* _Action item_
Below are the records; copy each line in them that holds the word "false".

(Saved data entries)
[Start of Attachment]

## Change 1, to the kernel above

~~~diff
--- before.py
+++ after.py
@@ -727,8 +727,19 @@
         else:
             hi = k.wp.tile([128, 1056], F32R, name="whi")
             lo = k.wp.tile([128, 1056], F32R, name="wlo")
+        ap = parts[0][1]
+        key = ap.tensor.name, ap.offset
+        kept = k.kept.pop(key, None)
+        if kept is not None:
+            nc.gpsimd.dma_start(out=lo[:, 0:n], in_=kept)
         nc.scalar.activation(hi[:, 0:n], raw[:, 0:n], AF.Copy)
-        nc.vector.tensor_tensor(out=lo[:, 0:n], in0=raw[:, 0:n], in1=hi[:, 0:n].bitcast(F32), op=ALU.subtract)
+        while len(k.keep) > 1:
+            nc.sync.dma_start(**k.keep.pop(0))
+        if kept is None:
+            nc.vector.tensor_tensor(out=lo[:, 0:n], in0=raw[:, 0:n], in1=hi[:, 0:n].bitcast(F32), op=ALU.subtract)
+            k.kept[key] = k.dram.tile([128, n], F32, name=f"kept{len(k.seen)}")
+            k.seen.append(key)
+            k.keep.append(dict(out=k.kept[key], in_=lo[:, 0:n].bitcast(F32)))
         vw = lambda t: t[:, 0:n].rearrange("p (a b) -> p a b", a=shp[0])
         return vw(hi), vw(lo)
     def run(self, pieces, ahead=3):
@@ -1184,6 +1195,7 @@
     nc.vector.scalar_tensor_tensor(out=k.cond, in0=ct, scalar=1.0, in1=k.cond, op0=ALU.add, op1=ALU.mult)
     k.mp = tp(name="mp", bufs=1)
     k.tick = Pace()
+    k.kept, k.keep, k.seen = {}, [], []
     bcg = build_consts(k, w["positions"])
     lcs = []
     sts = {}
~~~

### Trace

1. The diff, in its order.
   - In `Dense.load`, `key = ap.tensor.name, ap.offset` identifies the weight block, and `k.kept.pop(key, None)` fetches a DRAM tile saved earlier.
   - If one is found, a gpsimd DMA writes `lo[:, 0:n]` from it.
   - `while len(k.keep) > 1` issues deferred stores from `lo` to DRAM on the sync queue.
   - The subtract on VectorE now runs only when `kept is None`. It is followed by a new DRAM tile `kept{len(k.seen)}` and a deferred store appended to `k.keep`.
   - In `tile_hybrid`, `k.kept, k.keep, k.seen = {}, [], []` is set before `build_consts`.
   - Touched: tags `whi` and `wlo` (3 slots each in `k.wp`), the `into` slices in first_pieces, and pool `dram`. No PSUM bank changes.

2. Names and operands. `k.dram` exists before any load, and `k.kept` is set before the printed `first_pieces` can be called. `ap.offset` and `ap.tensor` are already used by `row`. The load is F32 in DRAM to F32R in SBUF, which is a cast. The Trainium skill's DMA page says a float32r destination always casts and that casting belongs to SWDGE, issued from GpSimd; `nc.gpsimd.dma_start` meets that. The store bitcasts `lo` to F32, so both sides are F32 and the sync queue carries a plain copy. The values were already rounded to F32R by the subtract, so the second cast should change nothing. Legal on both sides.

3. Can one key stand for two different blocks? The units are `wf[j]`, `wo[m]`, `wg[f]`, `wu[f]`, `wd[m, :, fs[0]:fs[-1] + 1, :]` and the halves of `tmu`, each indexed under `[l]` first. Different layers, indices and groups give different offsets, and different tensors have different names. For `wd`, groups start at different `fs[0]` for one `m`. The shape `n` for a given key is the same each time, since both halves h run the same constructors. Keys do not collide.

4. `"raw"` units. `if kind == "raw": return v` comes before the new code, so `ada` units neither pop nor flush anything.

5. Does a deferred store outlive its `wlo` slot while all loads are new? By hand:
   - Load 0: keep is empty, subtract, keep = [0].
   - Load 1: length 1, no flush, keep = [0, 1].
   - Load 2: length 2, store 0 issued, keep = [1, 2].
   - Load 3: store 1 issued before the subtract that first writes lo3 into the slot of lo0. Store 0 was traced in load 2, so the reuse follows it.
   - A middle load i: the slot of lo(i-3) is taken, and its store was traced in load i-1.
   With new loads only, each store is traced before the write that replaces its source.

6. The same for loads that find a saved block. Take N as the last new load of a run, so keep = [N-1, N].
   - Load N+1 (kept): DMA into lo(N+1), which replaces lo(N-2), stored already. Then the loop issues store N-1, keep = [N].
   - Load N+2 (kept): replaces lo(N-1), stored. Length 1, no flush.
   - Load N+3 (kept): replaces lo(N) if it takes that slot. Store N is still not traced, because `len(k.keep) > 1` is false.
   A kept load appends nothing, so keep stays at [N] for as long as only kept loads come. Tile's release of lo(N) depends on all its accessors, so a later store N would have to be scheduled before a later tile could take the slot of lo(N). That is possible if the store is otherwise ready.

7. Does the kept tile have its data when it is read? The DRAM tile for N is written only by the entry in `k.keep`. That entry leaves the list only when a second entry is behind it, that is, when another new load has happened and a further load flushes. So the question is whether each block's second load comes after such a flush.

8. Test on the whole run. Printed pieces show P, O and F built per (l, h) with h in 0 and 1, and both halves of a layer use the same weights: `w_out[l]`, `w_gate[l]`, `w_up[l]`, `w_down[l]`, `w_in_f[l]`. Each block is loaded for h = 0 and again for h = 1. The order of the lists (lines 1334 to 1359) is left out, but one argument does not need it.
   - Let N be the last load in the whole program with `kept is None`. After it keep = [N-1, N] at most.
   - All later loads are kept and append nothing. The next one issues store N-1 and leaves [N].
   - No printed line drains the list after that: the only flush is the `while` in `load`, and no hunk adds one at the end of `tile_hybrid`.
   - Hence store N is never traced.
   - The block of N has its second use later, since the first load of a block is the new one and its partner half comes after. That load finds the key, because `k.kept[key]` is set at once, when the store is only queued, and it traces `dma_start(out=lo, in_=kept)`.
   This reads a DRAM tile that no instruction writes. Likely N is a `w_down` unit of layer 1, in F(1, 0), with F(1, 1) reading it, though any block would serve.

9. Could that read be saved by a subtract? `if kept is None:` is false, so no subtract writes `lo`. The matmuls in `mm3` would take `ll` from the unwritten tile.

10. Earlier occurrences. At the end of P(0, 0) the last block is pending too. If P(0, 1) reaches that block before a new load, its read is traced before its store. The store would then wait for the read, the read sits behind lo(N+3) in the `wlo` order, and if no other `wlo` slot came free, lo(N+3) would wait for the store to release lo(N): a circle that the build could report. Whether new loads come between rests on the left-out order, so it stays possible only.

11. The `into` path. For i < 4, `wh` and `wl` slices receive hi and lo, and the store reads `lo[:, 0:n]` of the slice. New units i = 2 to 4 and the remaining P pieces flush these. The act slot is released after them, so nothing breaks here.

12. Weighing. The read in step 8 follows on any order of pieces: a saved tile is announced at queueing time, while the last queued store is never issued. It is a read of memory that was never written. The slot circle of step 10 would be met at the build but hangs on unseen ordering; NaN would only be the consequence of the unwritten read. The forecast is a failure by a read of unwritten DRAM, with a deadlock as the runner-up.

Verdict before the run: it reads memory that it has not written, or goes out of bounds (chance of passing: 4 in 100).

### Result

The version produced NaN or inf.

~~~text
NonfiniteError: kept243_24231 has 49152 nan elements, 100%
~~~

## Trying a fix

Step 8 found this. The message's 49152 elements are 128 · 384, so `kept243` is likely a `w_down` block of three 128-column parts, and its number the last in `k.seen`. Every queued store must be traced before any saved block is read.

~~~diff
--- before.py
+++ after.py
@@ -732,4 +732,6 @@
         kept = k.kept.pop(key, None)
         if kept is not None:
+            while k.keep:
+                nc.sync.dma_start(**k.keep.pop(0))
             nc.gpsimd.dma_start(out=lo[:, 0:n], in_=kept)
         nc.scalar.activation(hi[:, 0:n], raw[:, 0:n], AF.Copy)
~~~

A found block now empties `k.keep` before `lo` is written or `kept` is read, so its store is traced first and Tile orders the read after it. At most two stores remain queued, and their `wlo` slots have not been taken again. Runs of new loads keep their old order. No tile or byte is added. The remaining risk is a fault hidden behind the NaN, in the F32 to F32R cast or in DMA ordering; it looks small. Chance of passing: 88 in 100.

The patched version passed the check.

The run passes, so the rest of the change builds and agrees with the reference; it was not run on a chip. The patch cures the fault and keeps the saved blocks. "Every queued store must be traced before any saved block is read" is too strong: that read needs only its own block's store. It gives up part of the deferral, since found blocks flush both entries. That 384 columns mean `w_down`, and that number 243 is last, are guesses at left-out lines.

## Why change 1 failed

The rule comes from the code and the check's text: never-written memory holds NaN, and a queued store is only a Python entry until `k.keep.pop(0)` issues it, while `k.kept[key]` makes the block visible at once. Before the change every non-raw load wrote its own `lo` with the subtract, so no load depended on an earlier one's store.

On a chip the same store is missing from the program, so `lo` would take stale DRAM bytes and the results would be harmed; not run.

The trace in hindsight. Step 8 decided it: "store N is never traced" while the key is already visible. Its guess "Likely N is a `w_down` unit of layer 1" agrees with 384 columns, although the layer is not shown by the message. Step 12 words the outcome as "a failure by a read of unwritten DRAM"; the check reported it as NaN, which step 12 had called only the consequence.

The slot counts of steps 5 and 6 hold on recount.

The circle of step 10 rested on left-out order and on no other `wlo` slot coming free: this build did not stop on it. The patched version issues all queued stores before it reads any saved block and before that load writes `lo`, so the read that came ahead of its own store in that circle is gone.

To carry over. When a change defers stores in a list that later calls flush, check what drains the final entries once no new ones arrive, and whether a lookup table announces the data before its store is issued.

[End of Attachment]

* _Answer to the exercise_
   - Load N+3 (kept): replaces lo(N) if it takes that slot. Store N is still not traced, because `len(k.keep) > 1` is false.
9. Could that read be saved by a subtract? `if kept is None:` is false, so no subtract writes `lo`. The matmuls in `mm3` would take `ll` from the unwritten tile.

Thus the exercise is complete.